● YOUR GOAL:
Look through the listing underneath for "slots", and copy every line that has it.
Start of SUPPLIED RECORDS
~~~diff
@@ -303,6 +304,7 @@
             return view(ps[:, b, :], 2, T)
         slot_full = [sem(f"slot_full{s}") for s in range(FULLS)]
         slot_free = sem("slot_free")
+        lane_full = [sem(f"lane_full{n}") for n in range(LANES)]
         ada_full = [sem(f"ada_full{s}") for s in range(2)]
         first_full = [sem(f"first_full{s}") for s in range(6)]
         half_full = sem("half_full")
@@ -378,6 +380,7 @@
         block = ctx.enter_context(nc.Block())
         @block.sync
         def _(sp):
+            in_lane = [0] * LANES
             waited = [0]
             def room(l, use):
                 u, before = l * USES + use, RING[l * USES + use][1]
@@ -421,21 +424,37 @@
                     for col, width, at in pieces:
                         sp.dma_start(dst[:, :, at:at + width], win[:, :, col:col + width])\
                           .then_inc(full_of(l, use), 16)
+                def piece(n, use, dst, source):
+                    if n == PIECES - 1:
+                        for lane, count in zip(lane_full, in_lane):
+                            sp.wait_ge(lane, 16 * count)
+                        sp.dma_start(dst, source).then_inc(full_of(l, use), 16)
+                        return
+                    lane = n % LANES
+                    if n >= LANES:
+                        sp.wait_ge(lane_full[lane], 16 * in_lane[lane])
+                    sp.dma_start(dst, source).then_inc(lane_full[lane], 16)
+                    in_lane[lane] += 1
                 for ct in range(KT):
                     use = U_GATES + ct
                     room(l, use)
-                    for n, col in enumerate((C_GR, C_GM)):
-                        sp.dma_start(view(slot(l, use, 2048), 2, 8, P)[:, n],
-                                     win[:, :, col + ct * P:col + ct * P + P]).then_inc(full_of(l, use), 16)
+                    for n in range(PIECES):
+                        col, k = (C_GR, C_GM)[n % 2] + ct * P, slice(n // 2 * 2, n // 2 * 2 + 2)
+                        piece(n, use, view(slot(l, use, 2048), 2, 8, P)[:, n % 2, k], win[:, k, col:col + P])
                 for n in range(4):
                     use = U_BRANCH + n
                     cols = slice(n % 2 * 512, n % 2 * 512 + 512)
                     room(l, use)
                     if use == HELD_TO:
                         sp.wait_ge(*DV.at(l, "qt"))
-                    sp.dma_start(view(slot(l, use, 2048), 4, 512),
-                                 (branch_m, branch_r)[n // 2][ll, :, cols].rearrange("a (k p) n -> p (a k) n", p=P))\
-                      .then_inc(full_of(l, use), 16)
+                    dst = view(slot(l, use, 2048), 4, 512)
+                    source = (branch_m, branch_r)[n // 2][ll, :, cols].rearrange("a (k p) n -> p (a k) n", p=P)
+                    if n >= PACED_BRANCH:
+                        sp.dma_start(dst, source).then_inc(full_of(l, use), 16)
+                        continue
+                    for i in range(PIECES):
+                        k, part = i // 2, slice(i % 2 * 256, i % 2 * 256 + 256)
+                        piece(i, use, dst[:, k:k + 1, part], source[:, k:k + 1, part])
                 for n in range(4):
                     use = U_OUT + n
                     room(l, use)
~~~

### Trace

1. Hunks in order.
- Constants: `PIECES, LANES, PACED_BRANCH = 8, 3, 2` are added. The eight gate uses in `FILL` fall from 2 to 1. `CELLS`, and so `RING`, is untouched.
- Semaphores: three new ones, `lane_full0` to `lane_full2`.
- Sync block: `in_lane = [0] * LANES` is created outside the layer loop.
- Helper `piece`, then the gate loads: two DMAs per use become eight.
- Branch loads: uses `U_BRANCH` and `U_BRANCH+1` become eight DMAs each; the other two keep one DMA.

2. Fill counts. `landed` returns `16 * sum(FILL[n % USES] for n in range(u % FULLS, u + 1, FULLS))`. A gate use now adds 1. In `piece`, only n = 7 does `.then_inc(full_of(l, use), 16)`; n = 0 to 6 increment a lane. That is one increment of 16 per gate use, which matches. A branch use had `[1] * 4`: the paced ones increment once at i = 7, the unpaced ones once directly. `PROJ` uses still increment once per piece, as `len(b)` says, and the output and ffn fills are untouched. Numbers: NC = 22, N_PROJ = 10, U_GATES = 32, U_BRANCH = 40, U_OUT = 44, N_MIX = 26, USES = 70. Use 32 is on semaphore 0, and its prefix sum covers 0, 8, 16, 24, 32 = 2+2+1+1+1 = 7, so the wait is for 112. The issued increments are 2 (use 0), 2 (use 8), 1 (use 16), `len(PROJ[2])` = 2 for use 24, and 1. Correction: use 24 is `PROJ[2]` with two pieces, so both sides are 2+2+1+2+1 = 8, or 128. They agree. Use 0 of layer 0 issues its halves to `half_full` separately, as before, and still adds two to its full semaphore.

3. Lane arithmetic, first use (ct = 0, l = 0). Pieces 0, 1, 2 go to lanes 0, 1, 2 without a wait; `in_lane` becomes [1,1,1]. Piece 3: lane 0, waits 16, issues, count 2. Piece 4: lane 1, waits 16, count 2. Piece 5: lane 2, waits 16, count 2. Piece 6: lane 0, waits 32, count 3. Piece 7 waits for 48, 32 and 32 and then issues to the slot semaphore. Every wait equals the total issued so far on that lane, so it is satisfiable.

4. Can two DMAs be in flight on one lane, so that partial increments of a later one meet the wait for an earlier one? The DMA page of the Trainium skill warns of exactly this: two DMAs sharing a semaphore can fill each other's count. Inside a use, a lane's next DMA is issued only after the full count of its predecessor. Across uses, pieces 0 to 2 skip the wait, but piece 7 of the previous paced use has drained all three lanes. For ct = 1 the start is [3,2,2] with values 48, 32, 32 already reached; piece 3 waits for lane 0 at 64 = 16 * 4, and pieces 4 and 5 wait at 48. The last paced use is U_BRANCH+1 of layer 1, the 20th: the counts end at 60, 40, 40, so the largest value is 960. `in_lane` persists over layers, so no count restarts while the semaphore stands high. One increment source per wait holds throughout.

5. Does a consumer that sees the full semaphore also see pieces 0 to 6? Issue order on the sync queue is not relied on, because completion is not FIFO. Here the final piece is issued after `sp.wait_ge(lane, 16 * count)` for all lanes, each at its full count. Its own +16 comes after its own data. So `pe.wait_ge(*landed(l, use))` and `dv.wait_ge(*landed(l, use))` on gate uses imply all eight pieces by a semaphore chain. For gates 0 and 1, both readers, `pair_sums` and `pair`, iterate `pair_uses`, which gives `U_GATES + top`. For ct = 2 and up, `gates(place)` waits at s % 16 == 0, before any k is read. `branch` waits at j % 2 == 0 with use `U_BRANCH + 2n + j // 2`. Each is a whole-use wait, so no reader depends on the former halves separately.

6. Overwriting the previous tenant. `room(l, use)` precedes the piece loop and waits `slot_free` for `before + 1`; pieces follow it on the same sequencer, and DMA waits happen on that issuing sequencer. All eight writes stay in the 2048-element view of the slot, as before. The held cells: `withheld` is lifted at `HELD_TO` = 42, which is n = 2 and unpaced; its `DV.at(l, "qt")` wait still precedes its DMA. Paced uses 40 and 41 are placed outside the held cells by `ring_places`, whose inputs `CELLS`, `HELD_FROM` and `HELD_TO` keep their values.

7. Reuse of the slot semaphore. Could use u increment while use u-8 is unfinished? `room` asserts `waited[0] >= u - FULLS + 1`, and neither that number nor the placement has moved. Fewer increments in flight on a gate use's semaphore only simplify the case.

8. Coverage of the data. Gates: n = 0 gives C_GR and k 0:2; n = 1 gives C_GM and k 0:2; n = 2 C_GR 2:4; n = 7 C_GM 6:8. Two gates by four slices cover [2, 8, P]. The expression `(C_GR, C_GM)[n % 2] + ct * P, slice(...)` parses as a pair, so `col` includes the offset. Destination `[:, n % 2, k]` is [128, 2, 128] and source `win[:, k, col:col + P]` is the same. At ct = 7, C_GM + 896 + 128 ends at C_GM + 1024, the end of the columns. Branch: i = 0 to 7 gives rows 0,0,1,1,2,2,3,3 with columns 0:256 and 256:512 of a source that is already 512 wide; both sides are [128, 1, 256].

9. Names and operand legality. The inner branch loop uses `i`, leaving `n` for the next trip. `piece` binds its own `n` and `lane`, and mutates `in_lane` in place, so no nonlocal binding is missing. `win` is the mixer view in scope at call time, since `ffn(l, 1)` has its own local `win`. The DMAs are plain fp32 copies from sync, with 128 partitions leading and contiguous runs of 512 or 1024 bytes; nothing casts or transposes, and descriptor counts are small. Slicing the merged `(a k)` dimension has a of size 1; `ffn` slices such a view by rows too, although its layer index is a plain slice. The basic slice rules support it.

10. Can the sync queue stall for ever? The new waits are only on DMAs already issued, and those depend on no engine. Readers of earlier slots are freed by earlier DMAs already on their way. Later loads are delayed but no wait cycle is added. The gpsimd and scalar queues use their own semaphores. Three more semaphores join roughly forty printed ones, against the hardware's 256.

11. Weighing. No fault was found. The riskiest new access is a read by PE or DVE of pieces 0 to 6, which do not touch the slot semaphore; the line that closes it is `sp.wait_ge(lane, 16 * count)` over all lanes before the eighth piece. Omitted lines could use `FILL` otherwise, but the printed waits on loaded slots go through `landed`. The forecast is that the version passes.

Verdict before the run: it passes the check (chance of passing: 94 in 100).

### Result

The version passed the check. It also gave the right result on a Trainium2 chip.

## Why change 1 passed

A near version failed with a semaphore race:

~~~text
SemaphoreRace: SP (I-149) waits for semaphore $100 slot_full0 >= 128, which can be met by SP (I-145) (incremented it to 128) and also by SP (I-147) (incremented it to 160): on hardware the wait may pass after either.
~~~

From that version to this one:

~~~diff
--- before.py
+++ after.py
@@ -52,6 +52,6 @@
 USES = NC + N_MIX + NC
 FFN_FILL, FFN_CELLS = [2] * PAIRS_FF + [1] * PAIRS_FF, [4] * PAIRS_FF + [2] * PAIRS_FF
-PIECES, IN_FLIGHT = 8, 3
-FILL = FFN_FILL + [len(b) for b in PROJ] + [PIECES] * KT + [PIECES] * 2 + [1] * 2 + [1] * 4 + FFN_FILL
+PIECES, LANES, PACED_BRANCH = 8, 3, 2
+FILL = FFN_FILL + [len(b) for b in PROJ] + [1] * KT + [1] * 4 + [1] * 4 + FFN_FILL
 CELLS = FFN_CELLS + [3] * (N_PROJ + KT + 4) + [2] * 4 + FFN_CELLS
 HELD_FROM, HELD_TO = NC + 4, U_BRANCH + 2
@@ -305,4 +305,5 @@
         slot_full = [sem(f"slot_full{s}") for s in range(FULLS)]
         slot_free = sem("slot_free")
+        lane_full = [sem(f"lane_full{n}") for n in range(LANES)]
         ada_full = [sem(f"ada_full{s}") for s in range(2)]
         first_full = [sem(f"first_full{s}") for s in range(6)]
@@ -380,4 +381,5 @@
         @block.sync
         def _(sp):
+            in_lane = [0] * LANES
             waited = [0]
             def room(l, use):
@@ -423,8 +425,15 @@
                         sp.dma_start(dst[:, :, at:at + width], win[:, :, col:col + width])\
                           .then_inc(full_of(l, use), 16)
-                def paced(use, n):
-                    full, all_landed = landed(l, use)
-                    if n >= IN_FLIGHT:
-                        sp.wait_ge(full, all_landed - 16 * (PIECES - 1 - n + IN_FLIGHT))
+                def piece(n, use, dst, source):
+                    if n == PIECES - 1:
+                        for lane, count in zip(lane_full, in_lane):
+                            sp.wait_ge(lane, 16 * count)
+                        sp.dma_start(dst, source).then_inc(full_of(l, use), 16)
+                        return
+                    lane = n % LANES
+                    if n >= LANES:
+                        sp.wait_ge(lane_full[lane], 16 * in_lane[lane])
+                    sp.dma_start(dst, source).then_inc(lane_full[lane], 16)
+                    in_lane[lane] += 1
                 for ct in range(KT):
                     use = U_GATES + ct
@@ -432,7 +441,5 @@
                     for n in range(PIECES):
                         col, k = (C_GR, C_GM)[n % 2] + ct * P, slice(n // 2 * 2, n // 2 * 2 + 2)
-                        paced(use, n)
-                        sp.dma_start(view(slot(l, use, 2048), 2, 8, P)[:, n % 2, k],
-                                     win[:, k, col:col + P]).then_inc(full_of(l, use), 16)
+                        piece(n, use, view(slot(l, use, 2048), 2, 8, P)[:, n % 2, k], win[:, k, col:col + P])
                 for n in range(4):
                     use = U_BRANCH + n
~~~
End of SUPPLIED RECORDS
● RESULT OF THE EXERCISE:
10. Can the sync queue stall for ever? The new waits are only on DMAs already issued, and those depend on no engine. Readers of earlier slots are freed by earlier DMAs already on their way. Later loads are delayed but no wait cycle is added. The gpsimd and scalar queues use their own semaphores. Three more semaphores join roughly forty printed ones, against the hardware's 256.
11. Weighing. No fault was found. The riskiest new access is a read by PE or DVE of pieces 0 to 6, which do not touch the slot semaphore; the line that closes it is `sp.wait_ge(lane, 16 * count)` over all lanes before the eighth piece. Omitted lines could use `FILL` otherwise, but the printed waits on loaded slots go through `landed`. The forecast is that the version passes.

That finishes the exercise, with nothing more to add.